[Start of section]

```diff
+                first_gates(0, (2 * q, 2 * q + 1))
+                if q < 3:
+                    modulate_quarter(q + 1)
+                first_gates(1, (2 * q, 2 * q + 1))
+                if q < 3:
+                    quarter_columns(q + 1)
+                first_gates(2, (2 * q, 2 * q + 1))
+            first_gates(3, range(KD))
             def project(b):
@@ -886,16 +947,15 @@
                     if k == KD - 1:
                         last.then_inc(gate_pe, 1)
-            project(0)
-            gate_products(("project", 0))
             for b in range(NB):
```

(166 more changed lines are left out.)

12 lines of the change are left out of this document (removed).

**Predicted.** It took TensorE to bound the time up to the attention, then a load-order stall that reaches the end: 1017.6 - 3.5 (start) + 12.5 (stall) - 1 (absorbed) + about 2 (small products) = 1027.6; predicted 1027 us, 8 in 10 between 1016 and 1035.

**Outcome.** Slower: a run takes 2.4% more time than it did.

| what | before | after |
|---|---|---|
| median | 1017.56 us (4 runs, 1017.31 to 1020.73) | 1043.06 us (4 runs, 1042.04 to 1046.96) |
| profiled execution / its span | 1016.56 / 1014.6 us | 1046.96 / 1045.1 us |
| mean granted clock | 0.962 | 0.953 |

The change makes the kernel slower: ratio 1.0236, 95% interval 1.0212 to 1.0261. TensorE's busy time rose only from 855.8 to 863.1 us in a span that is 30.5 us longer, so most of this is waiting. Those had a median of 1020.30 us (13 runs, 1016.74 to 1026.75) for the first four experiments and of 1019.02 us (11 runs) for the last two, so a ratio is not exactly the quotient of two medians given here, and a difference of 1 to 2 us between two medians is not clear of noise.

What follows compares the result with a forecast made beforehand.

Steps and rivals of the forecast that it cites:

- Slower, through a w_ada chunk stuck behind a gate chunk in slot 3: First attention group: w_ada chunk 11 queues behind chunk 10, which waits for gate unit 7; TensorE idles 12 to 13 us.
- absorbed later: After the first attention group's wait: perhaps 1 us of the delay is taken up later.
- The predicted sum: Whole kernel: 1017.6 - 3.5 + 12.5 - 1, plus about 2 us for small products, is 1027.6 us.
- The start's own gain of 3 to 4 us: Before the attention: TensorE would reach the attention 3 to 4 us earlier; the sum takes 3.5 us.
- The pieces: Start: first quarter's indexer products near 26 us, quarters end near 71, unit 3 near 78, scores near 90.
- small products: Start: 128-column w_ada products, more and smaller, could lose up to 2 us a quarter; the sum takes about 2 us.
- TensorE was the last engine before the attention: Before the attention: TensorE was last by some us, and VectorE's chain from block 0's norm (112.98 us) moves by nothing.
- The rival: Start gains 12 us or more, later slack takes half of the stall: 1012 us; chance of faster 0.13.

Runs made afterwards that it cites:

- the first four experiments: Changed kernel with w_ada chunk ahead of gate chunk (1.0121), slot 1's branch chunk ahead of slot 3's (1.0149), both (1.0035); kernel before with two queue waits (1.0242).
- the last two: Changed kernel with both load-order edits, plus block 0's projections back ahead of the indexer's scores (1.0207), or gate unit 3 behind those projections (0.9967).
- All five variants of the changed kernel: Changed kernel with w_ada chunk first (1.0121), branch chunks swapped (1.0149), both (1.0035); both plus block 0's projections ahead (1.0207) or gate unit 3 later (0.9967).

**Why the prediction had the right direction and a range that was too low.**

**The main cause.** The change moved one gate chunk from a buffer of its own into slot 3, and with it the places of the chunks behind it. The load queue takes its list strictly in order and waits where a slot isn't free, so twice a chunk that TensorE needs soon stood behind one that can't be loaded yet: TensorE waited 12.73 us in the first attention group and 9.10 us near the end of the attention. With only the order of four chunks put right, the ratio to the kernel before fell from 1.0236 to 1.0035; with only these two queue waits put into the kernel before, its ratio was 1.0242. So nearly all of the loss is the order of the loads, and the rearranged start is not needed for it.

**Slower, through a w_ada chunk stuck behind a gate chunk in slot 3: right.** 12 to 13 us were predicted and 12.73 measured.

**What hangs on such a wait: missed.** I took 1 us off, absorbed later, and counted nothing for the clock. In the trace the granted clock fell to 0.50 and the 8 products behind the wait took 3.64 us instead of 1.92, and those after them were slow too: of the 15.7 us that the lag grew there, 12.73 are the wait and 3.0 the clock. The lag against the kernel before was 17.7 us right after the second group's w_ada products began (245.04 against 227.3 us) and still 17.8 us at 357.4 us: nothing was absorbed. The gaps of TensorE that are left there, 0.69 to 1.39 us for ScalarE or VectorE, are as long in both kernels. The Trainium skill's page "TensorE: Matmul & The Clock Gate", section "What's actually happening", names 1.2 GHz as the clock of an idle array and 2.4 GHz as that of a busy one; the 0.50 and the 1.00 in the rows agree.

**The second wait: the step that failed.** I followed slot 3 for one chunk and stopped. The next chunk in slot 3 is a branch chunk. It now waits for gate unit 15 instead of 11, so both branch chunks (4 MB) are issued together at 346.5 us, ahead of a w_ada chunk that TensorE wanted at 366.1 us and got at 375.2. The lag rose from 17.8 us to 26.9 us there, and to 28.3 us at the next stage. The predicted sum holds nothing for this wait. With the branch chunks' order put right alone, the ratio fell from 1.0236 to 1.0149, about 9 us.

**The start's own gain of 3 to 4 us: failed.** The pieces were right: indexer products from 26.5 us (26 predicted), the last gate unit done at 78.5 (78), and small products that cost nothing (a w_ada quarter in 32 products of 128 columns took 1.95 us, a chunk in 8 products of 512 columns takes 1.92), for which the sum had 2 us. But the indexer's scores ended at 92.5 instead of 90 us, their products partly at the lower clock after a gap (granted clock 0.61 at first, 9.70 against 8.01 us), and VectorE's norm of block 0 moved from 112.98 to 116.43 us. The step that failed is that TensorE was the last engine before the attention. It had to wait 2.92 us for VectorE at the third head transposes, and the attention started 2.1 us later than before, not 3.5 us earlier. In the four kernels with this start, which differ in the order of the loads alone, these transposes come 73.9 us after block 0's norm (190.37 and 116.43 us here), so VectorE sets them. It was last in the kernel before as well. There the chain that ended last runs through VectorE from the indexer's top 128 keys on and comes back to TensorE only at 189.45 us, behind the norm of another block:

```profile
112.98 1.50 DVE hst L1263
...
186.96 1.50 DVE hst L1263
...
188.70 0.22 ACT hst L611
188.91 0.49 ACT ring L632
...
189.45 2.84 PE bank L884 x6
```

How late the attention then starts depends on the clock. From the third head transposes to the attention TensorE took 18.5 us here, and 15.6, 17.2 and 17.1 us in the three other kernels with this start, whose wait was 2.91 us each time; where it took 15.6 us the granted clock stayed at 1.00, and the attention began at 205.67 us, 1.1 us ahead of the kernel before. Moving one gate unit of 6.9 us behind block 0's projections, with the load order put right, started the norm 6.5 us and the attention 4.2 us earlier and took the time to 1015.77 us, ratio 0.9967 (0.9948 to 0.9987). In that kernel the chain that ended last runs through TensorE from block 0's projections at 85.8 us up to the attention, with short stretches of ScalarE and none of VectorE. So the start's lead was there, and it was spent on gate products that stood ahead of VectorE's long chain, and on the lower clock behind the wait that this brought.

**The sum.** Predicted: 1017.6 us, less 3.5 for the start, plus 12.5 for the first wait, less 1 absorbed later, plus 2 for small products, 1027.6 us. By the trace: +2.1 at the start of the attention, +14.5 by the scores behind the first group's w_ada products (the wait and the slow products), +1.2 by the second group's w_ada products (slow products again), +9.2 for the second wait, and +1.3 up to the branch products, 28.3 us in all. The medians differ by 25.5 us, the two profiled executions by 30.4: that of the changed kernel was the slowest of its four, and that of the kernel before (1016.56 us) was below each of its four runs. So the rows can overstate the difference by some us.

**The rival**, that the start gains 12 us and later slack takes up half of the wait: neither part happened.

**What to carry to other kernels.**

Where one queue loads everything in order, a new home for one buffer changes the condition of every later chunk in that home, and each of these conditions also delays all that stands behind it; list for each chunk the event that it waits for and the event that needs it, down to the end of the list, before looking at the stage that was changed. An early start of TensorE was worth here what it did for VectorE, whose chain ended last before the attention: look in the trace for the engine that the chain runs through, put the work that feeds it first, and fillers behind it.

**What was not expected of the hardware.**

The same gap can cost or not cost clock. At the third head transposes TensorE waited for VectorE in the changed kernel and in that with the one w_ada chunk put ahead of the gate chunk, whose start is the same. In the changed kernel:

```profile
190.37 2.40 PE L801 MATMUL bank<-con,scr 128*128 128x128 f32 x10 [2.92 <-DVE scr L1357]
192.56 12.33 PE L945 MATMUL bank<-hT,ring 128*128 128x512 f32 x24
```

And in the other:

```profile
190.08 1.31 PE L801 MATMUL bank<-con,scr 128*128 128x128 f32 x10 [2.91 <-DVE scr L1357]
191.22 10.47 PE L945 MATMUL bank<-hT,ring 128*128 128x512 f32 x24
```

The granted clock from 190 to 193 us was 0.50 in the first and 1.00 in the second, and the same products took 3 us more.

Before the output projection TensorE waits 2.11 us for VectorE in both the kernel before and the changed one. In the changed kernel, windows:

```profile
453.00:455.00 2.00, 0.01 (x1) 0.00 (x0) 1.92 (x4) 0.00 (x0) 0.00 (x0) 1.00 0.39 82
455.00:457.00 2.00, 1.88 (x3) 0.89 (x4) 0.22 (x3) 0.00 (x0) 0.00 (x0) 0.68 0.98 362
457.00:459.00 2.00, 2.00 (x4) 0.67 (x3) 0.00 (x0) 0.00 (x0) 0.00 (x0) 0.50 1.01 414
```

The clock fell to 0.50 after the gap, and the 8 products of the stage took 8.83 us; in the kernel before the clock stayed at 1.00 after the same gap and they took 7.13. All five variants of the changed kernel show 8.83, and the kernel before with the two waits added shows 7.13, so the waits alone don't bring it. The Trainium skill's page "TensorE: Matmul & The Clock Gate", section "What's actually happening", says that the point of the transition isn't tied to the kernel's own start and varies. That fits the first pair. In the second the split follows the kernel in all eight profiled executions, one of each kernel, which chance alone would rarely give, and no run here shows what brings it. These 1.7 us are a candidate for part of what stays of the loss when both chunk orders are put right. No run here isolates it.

[End of section]

What is needed
Lines of the listing above that include the string "half" should each be copied.

Response for this exercise
- The rival: Start gains 12 us or more, later slack takes half of the stall: 1012 us; chance of faster 0.13.
**The rival**, that the start gains 12 us and later slack takes up half of the wait: neither part happened.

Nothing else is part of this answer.